▶ [What is expected]
Lines from the records below that contain the word "fell" are to be copied out.

▶ [Given entries]
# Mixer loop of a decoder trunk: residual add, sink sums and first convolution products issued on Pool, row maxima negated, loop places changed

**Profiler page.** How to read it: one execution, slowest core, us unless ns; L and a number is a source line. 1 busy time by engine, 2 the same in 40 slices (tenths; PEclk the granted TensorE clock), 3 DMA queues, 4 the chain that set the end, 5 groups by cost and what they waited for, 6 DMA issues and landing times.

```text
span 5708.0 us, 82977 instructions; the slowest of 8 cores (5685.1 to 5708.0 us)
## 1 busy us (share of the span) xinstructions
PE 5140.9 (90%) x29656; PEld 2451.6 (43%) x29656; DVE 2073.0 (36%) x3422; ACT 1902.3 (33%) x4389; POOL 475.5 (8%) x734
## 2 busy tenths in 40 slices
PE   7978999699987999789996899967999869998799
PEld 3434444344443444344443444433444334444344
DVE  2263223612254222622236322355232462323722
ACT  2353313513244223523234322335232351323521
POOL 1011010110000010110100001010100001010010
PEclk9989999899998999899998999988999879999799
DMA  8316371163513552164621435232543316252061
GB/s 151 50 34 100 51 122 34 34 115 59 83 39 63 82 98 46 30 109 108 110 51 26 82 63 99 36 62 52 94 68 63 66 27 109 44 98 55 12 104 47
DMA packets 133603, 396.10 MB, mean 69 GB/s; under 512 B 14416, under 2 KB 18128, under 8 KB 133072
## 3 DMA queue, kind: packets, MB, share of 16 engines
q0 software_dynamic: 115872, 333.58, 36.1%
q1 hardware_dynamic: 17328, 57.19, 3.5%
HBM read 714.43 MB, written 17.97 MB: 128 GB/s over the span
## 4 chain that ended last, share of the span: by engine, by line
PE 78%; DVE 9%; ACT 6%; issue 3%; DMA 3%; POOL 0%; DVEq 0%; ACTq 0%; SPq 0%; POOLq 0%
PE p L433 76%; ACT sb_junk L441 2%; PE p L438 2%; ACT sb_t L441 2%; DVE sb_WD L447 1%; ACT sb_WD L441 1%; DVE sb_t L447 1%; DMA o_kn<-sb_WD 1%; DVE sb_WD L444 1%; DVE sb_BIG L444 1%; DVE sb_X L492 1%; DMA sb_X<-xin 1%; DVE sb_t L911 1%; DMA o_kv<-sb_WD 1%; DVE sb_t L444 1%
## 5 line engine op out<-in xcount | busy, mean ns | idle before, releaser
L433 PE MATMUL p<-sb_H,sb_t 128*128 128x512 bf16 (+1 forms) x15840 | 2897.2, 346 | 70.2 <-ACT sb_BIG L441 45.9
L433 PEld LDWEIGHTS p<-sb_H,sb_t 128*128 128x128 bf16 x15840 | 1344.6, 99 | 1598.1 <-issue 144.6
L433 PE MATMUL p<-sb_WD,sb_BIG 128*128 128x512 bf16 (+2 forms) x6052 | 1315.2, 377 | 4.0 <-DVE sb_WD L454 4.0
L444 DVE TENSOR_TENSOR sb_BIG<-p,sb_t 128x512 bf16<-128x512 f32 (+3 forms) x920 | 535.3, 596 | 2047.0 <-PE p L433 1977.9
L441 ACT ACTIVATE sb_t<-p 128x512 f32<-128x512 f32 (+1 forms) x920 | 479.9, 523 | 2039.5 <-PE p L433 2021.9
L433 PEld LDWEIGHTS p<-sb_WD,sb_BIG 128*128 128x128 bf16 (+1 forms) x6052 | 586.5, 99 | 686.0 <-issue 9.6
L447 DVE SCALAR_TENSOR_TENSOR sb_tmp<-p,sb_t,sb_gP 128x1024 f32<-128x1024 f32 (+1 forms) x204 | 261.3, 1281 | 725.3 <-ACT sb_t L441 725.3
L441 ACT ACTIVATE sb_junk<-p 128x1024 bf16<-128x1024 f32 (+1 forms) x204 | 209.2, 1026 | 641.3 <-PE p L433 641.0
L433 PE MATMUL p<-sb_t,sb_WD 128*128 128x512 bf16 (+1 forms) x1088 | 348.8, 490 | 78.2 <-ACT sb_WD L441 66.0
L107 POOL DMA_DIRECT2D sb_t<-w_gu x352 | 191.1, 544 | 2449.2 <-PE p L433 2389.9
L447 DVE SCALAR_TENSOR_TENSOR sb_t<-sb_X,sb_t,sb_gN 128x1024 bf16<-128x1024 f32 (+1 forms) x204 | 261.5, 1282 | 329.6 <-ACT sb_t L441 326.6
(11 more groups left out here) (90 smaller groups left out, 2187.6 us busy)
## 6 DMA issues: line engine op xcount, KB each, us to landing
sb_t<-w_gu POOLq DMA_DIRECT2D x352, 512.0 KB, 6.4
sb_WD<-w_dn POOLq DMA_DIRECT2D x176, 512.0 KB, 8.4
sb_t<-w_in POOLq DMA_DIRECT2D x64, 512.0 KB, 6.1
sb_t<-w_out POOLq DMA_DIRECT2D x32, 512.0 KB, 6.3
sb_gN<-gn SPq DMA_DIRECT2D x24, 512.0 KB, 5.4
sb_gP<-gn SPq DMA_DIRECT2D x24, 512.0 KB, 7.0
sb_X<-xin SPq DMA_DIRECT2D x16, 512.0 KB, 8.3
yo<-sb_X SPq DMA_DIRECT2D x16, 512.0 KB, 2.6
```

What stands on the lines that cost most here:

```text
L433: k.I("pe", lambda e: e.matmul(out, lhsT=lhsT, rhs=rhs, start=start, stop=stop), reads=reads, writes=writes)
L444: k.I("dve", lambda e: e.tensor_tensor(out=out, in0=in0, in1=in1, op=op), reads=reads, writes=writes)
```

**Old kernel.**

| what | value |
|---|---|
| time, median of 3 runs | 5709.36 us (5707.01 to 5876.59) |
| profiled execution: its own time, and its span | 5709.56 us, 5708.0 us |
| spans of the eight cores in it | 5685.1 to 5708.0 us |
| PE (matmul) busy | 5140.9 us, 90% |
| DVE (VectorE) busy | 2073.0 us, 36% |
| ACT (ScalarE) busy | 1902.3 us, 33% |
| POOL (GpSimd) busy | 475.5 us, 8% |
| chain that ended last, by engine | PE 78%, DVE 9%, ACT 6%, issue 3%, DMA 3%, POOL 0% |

--

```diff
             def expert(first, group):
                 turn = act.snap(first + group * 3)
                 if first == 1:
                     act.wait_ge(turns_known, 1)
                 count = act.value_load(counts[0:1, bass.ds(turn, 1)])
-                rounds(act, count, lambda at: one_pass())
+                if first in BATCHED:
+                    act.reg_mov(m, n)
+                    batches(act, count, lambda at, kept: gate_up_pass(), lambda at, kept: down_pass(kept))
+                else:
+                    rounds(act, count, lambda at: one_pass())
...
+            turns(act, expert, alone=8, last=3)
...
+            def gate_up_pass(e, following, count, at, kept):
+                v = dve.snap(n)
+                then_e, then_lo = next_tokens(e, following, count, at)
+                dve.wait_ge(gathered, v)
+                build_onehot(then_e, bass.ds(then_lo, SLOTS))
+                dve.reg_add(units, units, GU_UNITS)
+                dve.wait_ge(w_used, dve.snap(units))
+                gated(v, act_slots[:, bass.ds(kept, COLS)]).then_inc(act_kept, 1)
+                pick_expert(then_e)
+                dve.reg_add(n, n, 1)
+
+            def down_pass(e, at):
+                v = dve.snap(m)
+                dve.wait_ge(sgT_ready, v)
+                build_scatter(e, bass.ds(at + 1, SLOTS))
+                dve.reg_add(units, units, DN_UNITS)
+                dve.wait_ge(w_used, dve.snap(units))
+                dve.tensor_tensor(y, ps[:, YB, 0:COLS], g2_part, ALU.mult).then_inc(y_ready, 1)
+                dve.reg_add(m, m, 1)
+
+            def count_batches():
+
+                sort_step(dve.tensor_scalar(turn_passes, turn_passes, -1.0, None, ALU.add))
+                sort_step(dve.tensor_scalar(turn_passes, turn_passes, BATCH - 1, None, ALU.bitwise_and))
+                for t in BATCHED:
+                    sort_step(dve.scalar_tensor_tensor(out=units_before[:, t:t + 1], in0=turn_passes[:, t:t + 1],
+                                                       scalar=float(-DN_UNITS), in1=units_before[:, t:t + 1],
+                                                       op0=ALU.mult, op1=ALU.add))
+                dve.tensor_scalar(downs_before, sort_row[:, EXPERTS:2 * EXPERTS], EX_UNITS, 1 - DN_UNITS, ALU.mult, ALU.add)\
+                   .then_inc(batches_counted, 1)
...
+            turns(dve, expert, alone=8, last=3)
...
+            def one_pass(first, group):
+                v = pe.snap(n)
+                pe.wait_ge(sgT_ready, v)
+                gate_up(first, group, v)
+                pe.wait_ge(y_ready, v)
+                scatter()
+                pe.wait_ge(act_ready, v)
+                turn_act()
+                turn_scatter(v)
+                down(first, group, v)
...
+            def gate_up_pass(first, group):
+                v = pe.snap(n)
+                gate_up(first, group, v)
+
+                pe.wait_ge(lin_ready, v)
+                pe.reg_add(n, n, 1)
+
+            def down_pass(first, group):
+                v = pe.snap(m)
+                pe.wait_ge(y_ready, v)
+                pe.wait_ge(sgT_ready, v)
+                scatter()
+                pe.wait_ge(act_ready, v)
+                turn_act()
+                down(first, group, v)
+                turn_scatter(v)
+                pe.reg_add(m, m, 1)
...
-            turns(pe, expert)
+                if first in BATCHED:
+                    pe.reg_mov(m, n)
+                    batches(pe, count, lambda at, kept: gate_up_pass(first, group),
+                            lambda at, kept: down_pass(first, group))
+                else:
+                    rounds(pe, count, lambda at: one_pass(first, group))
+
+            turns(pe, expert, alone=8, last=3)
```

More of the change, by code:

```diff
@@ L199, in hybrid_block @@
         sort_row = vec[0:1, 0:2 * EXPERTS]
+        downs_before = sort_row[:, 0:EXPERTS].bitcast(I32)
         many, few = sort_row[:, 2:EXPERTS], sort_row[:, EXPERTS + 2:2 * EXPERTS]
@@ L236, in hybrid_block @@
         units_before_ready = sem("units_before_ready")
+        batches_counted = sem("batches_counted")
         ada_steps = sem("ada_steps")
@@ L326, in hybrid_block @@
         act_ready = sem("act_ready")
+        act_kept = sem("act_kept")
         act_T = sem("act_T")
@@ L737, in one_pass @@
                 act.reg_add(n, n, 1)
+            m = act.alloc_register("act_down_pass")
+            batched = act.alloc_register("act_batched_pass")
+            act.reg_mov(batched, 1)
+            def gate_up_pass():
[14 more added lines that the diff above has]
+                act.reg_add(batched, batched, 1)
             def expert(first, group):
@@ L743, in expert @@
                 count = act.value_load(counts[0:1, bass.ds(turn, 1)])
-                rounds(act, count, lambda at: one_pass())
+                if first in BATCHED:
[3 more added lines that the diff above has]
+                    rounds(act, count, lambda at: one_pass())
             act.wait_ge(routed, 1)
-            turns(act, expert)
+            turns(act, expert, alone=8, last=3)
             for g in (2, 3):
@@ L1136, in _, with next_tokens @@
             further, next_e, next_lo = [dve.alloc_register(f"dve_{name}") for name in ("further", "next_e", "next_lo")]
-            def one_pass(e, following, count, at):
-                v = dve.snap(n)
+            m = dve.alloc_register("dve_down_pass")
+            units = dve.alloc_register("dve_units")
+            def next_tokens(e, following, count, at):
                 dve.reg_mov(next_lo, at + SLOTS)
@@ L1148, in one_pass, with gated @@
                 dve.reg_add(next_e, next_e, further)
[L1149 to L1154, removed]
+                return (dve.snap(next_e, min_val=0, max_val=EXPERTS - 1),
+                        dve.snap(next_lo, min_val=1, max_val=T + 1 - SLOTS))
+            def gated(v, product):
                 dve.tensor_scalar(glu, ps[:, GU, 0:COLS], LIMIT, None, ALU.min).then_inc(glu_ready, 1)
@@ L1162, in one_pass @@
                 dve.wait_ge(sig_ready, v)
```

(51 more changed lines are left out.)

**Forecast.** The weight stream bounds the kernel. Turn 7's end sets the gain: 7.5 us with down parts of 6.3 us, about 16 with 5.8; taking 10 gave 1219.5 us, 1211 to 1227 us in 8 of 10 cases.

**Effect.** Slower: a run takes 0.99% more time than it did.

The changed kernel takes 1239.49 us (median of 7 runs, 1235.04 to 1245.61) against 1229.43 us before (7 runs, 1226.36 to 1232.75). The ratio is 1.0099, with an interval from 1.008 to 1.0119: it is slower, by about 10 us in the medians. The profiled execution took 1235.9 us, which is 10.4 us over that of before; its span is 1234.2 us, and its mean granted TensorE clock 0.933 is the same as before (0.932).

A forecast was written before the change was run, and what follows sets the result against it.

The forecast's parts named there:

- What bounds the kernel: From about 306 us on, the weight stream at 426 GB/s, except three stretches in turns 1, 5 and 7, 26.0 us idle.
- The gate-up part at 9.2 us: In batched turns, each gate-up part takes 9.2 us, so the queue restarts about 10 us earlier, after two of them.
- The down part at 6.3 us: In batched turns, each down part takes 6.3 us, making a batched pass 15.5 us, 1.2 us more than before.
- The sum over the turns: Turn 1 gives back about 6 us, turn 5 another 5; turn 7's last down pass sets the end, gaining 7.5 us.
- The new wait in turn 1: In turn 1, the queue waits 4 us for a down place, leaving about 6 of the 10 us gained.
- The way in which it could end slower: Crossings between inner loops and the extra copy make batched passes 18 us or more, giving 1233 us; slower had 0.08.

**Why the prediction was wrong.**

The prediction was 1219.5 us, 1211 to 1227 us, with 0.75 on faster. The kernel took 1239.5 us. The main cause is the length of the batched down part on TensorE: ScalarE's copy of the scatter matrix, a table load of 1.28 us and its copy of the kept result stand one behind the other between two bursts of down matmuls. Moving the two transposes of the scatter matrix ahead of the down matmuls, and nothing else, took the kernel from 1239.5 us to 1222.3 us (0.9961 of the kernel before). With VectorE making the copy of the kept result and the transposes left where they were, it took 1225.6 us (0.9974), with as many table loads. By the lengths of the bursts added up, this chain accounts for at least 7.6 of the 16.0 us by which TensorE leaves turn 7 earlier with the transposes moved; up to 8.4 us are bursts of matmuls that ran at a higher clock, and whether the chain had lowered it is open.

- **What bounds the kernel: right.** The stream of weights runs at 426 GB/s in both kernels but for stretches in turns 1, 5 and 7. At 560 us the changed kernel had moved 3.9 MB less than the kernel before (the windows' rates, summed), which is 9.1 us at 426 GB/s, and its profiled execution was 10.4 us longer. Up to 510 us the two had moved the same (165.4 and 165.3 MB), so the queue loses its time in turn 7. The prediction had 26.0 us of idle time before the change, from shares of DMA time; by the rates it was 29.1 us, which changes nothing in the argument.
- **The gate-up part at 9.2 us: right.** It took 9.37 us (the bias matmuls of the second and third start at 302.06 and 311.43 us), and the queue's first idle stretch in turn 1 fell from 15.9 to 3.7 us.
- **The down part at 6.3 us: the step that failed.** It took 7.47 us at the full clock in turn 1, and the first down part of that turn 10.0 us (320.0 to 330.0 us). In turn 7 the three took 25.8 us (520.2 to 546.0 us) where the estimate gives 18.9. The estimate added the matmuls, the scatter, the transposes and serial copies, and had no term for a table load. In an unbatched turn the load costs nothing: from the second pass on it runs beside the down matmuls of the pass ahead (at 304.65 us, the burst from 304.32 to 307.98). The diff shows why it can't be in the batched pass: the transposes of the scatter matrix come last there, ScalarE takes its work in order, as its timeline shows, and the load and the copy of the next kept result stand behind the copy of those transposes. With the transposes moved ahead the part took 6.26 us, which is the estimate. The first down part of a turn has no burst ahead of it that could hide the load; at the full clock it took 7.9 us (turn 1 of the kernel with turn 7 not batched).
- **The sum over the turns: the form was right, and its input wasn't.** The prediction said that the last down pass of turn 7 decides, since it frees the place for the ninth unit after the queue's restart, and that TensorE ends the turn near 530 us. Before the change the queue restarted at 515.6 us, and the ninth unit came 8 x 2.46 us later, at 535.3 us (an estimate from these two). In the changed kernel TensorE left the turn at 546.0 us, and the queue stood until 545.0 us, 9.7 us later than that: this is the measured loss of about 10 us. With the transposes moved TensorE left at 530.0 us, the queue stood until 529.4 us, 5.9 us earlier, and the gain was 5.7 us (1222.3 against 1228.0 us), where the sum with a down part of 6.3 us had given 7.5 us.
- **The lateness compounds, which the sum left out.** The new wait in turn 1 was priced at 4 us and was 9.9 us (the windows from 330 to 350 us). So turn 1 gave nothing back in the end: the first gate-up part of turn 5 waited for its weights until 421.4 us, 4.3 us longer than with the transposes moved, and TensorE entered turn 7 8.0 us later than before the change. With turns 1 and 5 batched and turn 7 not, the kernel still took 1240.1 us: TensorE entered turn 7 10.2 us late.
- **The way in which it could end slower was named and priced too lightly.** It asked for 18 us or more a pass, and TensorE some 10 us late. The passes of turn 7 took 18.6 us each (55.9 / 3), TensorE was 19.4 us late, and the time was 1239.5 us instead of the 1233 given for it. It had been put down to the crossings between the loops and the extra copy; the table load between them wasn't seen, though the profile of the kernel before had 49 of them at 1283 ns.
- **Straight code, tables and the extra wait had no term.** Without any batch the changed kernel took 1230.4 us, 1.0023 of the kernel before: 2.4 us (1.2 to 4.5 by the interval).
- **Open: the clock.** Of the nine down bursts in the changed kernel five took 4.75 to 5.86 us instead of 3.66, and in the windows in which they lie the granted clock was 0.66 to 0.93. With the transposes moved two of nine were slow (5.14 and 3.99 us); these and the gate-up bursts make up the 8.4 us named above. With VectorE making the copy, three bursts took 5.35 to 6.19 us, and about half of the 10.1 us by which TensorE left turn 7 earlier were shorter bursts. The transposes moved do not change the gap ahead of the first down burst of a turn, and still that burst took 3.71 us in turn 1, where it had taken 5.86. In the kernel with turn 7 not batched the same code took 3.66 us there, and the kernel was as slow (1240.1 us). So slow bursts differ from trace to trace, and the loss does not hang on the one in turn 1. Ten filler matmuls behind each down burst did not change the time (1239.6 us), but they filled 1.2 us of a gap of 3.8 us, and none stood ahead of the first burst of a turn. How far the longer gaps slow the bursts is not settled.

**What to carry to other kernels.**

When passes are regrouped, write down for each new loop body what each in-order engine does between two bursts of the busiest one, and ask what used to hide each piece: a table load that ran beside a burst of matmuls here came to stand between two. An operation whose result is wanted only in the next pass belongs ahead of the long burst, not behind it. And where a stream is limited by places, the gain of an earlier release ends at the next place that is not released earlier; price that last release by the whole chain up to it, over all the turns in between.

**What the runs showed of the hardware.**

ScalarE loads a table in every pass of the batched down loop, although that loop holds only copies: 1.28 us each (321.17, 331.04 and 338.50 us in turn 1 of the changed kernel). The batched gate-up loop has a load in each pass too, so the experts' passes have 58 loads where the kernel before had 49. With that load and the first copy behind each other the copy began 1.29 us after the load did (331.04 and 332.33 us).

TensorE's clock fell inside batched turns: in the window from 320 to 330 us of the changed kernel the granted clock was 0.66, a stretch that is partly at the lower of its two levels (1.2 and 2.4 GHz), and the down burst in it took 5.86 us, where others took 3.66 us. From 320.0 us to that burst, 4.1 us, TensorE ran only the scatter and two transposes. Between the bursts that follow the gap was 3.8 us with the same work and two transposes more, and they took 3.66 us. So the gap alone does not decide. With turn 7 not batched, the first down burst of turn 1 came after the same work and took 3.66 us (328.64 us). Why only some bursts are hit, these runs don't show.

▶ [Solved exercise]
- **The gate-up part at 9.2 us: right.** It took 9.37 us (the bias matmuls of the second and third start at 302.06 and 311.43 us), and the queue's first idle stretch in turn 1 fell from 15.9 to 3.7 us.
TensorE's clock fell inside batched turns: in the window from 320 to 330 us of the changed kernel the granted clock was 0.66, a stretch that is partly at the lower of its two levels (1.2 and 2.4 GHz), and the down burst in it took 5.86 us, where others took 3.66 us. From 320.0 us to that burst, 4.1 us, TensorE ran only the scatter and two transposes. Between the bursts that follow the gap was 3.8 us with the same work and two transposes more, and they took 3.66 us. So the gap alone does not decide. With turn 7 not batched, the first down burst of turn 1 came after the same work and took 3.66 us (328.64 us). Why only some bursts are hit, these runs don't show.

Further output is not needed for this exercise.